(Data listing Opens)

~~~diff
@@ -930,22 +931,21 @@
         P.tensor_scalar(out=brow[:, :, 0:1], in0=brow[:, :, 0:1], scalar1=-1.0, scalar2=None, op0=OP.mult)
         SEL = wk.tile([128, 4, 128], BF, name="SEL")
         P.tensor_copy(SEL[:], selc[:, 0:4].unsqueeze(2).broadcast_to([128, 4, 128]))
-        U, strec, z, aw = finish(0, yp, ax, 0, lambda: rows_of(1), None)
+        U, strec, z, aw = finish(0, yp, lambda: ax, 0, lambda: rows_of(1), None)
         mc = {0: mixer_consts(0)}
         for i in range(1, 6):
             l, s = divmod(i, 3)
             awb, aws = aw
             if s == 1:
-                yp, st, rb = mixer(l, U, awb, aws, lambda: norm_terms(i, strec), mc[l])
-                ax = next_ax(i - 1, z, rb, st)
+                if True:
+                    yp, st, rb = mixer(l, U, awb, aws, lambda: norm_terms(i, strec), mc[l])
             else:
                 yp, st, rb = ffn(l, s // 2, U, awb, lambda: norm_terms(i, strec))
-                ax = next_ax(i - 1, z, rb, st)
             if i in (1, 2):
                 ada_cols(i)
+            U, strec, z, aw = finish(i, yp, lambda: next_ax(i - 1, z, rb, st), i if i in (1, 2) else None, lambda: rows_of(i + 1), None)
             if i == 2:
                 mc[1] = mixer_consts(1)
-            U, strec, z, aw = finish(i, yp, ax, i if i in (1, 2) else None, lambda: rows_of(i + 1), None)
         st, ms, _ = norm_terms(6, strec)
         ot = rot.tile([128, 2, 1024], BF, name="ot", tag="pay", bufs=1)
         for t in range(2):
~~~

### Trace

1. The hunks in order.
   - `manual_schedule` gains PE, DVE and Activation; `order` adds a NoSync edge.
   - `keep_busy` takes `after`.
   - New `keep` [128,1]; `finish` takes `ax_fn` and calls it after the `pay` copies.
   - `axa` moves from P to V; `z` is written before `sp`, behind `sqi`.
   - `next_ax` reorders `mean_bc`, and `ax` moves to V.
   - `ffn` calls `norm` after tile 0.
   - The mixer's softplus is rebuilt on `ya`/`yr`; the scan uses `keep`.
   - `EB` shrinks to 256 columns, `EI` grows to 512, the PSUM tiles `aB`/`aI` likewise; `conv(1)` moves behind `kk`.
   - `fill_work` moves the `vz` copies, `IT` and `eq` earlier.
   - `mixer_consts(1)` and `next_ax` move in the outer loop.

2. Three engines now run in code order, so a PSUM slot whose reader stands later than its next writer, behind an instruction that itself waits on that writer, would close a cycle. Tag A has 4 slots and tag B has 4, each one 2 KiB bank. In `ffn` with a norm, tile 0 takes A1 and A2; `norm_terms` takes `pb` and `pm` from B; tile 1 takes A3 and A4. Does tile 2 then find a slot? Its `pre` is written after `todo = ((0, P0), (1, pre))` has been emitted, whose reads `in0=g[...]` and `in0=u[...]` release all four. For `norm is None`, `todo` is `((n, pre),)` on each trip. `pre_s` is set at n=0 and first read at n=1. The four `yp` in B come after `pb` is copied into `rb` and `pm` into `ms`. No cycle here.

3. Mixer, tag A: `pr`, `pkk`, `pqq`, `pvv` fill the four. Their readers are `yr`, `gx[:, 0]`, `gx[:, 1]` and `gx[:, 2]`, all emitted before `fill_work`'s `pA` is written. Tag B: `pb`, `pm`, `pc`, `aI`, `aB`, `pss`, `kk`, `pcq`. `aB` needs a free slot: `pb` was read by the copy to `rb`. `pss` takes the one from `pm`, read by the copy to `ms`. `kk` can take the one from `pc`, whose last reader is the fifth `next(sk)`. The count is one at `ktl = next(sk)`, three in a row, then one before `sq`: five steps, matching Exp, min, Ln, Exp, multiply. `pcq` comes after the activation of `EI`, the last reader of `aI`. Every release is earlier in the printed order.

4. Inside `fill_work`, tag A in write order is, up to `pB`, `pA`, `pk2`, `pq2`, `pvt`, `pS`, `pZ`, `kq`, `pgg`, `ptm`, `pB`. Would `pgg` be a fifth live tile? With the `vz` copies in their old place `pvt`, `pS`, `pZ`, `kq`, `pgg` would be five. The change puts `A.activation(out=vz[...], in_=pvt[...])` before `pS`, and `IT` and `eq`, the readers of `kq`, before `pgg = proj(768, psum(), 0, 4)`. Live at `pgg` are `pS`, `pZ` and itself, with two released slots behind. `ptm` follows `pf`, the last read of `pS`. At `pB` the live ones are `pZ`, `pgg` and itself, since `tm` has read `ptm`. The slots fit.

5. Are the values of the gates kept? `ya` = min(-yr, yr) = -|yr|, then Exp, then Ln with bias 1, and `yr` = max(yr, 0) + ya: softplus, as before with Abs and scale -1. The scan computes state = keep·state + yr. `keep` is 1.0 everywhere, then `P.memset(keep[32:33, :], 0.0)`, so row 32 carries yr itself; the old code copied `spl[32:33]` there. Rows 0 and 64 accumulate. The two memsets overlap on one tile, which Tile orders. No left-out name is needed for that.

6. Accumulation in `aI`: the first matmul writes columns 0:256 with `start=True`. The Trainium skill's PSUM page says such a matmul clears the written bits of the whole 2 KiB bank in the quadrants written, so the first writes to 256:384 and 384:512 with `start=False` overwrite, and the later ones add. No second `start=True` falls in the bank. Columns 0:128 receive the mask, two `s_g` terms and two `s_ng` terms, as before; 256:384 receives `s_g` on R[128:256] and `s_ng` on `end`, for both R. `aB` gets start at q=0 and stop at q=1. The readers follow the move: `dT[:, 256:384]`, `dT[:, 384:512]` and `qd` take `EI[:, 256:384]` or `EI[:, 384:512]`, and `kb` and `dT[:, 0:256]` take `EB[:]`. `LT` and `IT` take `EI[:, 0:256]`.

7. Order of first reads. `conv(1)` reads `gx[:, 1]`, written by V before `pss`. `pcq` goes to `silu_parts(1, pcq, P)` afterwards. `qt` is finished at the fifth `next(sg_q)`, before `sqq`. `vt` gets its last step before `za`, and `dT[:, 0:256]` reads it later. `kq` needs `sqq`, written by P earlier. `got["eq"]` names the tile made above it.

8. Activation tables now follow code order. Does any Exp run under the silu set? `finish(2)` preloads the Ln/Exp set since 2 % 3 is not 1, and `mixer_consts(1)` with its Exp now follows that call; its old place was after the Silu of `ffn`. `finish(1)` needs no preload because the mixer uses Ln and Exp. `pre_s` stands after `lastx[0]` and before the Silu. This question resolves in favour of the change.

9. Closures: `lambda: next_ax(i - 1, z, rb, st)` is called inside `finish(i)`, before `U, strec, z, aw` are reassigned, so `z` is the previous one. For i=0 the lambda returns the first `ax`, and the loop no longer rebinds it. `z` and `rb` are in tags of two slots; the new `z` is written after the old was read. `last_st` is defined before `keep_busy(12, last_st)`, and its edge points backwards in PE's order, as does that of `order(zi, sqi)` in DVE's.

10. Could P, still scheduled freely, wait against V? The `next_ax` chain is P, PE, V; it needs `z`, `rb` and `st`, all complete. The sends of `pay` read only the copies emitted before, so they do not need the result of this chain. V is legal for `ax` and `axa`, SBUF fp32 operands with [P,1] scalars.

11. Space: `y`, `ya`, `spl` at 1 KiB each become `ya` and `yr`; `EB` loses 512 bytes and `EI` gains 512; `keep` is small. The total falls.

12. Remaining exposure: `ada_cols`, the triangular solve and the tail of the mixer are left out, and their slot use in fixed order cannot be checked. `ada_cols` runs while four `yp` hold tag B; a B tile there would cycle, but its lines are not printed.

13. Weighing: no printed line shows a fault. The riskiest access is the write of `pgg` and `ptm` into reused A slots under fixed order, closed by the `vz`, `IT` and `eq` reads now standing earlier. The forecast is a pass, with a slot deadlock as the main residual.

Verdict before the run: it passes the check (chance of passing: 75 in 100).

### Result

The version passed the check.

(Data listing Closes)

Task brief
If a line in the data above includes the string "five", copy it.

Output
3. Mixer, tag A: `pr`, `pkk`, `pqq`, `pvv` fill the four. Their readers are `yr`, `gx[:, 0]`, `gx[:, 1]` and `gx[:, 2]`, all emitted before `fill_work`'s `pA` is written. Tag B: `pb`, `pm`, `pc`, `aI`, `aB`, `pss`, `kk`, `pcq`. `aB` needs a free slot: `pb` was read by the copy to `rb`. `pss` takes the one from `pm`, read by the copy to `ms`. `kk` can take the one from `pc`, whose last reader is the fifth `next(sk)`. The count is one at `ktl = next(sk)`, three in a row, then one before `sq`: five steps, matching Exp, min, Ln, Exp, multiply. `pcq` comes after the activation of `EI`, the last reader of `aI`. Every release is earlier in the printed order.
4. Inside `fill_work`, tag A in write order is, up to `pB`, `pA`, `pk2`, `pq2`, `pvt`, `pS`, `pZ`, `kq`, `pgg`, `ptm`, `pB`. Would `pgg` be a fifth live tile? With the `vz` copies in their old place `pvt`, `pS`, `pZ`, `kq`, `pgg` would be five. The change puts `A.activation(out=vz[...], in_=pvt[...])` before `pS`, and `IT` and `eq`, the readers of `kq`, before `pgg = proj(768, psum(), 0, 4)`. Live at `pgg` are `pS`, `pZ` and itself, with two released slots behind. `ptm` follows `pf`, the last read of `pS`. At `pB` the live ones are `pZ`, `pgg` and itself, since `tm` has read `ptm`. The slots fit.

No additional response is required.